[Opening Material for this task section]

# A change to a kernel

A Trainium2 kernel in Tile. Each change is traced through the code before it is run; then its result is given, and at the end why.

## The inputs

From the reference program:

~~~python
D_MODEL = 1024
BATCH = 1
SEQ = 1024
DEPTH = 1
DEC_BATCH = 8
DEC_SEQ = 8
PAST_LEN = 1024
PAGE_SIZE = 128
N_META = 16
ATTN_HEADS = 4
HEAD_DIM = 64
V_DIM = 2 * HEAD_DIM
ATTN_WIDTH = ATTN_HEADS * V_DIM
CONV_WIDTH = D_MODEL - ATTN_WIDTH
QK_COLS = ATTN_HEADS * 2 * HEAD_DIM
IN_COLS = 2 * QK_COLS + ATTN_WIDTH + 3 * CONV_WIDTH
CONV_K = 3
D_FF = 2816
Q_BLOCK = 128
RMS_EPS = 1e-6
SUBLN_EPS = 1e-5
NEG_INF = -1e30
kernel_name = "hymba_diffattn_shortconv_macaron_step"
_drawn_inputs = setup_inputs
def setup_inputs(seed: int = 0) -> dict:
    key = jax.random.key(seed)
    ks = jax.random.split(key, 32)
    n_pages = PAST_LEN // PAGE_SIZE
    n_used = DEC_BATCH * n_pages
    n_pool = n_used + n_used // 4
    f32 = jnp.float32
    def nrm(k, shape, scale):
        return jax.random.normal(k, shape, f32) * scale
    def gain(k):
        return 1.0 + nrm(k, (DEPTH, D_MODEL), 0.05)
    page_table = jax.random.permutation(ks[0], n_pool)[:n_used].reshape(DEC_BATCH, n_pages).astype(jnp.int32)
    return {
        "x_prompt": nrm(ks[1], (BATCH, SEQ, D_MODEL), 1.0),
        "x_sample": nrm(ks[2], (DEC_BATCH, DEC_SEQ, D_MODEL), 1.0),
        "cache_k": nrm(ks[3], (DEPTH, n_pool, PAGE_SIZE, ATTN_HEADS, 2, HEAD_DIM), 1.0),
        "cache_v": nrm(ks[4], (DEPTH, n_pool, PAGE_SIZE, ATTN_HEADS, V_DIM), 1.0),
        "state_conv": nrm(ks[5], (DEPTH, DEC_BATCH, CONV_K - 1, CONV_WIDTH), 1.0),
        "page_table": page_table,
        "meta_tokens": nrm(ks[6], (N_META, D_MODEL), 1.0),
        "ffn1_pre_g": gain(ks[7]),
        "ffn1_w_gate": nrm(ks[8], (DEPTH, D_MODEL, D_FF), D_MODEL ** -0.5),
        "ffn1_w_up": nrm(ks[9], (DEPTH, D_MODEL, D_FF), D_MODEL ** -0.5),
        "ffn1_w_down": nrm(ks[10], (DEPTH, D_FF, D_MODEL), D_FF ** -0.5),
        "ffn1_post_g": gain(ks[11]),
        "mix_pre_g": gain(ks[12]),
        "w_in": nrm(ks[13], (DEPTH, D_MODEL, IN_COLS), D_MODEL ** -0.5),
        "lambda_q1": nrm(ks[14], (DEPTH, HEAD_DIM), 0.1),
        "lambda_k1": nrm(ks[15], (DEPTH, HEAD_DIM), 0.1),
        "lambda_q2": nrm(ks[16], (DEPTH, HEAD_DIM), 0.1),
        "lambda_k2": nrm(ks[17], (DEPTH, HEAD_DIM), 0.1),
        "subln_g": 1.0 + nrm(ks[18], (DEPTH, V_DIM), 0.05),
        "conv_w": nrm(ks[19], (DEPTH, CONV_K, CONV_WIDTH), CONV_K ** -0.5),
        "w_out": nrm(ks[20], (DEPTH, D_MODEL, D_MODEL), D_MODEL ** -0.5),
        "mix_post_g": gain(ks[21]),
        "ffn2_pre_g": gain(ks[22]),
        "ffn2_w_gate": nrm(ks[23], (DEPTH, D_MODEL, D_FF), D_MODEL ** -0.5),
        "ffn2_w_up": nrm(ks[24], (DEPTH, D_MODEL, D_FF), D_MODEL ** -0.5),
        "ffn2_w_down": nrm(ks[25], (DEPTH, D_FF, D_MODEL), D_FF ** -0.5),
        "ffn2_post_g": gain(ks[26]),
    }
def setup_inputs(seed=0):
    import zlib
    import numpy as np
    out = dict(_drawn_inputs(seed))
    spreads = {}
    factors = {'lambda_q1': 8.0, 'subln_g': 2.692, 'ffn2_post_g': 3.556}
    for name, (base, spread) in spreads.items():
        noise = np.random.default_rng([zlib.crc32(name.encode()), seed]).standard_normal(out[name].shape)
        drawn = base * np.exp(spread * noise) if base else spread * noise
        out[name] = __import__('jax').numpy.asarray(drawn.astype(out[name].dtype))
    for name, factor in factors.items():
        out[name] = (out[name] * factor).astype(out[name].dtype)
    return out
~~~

[Closing Material for this task section]

### Problem description:
What number of lines in the records hold "random"? Reply with that number alone.

### Response area:
5